>>>>

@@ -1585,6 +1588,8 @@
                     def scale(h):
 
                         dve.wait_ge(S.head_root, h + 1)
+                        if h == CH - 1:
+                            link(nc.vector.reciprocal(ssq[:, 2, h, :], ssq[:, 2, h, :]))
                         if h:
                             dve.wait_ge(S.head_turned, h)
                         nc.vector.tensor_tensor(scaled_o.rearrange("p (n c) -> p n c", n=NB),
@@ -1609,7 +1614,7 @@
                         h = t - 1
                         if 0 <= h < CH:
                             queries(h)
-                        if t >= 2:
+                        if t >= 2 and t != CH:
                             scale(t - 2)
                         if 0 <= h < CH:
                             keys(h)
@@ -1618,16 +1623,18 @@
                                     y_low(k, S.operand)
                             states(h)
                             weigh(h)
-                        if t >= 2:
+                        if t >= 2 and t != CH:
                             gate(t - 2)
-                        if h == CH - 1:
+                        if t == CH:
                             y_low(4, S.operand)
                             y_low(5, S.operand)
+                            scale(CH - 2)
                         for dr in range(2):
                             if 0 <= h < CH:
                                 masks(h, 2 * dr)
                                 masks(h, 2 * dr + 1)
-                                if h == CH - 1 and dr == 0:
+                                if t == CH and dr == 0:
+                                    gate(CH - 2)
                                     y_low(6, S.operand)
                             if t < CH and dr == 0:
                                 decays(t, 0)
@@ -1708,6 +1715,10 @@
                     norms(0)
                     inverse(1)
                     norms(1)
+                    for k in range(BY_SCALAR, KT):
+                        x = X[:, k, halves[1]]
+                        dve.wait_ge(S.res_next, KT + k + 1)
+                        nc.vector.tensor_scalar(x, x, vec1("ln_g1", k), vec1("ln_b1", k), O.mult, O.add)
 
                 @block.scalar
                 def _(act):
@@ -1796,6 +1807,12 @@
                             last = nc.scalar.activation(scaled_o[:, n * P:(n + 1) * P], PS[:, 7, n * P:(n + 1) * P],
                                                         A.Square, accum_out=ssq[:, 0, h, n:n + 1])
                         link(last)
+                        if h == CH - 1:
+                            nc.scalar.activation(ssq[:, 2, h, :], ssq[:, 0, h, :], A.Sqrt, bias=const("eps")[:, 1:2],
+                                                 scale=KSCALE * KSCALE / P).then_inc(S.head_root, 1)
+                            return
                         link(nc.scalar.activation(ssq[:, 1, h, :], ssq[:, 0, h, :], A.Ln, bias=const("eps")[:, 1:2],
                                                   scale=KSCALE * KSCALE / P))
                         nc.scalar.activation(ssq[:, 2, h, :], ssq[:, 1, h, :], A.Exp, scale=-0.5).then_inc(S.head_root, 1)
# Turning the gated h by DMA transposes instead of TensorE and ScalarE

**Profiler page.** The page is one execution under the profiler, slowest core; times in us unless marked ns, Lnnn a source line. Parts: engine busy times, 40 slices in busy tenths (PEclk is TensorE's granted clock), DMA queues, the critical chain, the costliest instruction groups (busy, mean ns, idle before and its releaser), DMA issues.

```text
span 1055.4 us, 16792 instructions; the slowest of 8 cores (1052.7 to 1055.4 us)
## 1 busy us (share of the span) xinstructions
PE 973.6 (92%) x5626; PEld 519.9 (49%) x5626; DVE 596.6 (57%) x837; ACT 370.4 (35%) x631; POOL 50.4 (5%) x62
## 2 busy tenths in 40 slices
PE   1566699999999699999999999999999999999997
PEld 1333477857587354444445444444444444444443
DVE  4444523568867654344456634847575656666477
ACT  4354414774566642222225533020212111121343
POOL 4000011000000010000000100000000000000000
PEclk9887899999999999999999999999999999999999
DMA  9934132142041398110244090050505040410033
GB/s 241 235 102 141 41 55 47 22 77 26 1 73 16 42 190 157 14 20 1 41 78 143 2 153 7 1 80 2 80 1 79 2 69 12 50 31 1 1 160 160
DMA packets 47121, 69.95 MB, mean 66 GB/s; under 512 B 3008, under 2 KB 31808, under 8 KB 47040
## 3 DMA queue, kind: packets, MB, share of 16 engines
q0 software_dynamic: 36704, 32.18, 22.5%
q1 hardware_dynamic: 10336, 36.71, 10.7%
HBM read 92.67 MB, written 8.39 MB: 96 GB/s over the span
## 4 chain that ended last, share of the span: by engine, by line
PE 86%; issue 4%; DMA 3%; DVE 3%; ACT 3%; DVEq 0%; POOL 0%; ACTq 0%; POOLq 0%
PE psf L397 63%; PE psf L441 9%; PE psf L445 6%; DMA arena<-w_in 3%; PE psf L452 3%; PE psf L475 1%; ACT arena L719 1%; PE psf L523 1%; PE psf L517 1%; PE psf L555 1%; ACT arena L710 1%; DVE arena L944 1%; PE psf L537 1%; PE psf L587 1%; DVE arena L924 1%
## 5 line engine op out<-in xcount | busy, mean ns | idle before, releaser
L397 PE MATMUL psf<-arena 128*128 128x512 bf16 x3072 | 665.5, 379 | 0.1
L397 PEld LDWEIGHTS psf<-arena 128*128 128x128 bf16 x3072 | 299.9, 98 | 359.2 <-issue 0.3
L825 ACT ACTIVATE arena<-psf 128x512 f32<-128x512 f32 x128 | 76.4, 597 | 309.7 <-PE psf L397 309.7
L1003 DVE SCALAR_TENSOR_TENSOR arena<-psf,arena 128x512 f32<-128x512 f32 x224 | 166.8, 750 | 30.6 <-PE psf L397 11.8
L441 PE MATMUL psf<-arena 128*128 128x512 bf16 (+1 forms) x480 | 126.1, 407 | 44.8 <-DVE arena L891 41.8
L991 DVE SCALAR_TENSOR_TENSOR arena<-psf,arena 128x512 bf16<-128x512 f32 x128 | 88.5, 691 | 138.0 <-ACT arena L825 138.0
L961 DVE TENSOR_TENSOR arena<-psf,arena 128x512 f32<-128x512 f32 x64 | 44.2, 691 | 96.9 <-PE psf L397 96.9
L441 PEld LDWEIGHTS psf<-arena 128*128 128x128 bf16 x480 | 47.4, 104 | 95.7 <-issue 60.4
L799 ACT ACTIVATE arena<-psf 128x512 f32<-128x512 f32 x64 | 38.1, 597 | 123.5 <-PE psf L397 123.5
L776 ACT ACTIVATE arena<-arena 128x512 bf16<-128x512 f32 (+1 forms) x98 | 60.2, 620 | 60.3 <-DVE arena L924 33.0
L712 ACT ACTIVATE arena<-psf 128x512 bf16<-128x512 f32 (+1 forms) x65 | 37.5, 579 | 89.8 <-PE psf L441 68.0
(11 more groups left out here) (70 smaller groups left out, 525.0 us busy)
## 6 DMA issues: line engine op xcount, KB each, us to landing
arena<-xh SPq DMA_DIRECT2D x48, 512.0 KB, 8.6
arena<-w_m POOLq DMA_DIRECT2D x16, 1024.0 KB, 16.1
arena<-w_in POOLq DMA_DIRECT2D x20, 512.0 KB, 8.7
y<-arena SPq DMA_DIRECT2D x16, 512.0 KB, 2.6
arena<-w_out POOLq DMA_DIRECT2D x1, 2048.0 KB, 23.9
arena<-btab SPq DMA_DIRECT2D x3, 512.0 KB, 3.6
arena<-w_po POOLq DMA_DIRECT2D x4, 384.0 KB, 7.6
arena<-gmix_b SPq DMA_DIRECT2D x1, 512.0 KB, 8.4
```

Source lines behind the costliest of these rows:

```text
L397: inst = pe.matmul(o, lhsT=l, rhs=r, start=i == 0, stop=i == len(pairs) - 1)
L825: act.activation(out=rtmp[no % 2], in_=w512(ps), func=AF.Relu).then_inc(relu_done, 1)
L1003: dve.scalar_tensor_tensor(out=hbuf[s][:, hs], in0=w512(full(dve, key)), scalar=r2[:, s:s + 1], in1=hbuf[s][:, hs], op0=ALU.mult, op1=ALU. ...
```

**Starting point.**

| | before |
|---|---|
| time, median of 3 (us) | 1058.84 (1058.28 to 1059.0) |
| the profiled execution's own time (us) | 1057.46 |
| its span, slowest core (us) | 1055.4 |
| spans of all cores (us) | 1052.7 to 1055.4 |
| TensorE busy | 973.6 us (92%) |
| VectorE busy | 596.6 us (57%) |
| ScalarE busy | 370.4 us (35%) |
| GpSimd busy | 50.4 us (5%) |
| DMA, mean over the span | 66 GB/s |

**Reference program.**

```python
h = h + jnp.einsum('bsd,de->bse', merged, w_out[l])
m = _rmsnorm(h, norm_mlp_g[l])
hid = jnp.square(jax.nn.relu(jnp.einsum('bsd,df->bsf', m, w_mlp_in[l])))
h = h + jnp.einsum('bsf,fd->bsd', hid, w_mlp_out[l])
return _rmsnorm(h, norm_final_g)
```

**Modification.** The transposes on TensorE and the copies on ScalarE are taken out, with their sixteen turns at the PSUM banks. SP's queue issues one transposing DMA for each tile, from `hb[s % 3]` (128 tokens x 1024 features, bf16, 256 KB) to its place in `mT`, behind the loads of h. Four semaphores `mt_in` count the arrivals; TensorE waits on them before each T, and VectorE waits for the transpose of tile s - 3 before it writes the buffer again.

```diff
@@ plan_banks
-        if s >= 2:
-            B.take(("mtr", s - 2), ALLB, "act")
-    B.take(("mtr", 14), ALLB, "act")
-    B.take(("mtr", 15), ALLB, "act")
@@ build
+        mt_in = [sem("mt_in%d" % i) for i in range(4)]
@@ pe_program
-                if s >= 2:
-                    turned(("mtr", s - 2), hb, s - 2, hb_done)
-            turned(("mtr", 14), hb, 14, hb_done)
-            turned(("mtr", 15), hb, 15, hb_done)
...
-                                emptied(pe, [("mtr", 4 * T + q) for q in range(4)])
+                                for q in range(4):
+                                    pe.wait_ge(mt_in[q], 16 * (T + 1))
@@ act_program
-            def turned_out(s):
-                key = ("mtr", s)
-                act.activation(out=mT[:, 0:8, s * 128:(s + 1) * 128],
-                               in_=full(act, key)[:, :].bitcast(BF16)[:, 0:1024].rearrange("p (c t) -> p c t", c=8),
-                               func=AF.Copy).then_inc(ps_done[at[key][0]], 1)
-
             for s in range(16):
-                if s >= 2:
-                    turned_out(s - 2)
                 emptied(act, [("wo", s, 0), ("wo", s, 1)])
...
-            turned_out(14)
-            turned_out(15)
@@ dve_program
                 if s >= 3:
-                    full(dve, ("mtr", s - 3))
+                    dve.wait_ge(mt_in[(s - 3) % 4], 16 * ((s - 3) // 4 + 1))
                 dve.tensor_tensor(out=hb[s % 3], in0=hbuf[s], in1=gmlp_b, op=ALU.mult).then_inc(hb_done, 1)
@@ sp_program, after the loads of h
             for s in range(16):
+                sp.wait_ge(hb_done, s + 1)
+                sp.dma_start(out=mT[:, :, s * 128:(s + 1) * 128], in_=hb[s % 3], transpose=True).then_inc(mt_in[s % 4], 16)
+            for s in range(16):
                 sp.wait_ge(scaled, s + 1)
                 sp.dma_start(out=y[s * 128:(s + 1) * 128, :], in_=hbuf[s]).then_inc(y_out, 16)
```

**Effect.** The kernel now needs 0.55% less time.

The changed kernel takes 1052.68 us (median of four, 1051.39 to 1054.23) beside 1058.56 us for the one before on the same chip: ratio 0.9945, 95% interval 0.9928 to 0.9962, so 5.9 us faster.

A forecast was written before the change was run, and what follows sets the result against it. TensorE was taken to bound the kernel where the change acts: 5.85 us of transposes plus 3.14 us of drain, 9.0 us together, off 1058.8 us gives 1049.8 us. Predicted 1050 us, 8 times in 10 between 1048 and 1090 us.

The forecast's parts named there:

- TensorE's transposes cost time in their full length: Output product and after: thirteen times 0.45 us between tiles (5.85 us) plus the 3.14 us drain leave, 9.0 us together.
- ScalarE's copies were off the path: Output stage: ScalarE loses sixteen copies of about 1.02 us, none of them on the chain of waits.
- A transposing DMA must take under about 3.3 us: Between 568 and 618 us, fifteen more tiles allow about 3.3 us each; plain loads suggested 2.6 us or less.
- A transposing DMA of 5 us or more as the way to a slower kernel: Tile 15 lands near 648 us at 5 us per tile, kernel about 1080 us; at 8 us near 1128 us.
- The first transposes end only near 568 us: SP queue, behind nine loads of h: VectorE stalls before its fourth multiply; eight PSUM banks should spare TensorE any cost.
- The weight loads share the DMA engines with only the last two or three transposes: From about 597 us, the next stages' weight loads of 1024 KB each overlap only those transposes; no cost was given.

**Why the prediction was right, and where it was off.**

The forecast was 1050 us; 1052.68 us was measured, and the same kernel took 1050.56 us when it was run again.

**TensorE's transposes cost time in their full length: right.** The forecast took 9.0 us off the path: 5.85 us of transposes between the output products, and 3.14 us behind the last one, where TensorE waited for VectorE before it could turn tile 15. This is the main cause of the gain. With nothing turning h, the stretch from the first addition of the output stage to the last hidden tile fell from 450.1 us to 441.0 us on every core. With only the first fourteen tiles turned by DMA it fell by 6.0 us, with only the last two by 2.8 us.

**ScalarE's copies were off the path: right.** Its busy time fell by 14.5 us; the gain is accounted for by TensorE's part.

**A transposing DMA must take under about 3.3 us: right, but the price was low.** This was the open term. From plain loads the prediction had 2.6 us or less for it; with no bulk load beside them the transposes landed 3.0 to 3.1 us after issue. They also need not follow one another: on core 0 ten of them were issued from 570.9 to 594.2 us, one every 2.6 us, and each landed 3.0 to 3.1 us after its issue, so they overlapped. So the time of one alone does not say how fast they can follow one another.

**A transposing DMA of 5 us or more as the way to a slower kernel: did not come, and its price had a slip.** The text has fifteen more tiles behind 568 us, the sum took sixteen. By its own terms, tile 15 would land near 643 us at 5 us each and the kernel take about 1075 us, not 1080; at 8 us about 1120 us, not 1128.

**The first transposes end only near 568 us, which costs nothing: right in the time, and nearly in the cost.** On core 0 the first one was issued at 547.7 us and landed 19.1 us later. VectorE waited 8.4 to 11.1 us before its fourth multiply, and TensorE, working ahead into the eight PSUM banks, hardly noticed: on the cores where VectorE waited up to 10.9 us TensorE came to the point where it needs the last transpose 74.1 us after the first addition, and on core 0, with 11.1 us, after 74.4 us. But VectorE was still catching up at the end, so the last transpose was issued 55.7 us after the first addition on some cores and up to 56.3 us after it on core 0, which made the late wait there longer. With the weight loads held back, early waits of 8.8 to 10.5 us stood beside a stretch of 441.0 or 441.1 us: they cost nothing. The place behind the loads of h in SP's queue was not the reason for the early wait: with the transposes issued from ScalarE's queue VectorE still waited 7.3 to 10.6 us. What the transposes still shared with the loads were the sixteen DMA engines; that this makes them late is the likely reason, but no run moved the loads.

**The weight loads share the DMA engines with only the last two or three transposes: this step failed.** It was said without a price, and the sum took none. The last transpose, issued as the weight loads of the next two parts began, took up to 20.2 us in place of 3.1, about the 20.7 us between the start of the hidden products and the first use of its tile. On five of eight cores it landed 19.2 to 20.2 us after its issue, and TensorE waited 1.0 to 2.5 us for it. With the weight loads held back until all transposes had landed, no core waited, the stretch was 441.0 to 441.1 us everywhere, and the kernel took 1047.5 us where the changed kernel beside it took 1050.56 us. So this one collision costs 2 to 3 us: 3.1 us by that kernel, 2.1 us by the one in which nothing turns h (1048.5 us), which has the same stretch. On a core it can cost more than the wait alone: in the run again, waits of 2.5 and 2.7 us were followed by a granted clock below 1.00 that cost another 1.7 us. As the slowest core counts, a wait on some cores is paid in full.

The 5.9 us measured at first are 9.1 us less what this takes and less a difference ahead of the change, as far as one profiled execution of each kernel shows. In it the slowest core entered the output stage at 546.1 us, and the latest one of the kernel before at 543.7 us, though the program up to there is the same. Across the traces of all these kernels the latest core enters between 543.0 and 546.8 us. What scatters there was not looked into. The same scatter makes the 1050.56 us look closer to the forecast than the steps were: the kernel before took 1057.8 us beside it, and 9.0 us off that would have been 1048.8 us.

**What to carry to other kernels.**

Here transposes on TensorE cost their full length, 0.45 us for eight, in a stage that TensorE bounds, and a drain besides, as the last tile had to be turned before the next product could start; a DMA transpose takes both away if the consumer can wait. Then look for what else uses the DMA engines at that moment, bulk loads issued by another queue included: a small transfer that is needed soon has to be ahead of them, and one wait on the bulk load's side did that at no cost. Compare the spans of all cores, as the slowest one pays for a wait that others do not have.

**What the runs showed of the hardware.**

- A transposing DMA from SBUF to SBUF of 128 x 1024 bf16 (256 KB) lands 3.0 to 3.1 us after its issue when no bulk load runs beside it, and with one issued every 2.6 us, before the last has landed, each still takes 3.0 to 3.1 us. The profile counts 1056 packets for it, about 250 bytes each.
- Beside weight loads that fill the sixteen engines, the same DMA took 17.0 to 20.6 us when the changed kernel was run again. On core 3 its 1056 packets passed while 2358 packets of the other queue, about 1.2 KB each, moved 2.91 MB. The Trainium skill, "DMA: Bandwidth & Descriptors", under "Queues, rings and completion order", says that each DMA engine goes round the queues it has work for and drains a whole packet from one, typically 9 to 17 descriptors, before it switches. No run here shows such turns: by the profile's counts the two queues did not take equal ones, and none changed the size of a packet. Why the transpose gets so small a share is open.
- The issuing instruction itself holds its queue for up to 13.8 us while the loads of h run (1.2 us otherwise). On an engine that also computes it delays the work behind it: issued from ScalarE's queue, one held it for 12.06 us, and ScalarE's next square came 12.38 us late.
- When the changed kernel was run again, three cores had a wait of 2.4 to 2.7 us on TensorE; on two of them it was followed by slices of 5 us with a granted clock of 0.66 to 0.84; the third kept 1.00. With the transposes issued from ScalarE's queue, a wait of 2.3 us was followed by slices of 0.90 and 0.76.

<<<<

= TASK STATEMENT =
Both end lines included, restate word for word the lines above from the line with "if t < CH and" to the line with "X[:, k, halves[1]]", and nothing else.

= EXERCISE RESPONSE =
                             if t < CH and dr == 0:
                                 decays(t, 0)
@@ -1708,6 +1715,10 @@
                     norms(0)
                     inverse(1)
                     norms(1)
+                    for k in range(BY_SCALAR, KT):
+                        x = X[:, k, halves[1]]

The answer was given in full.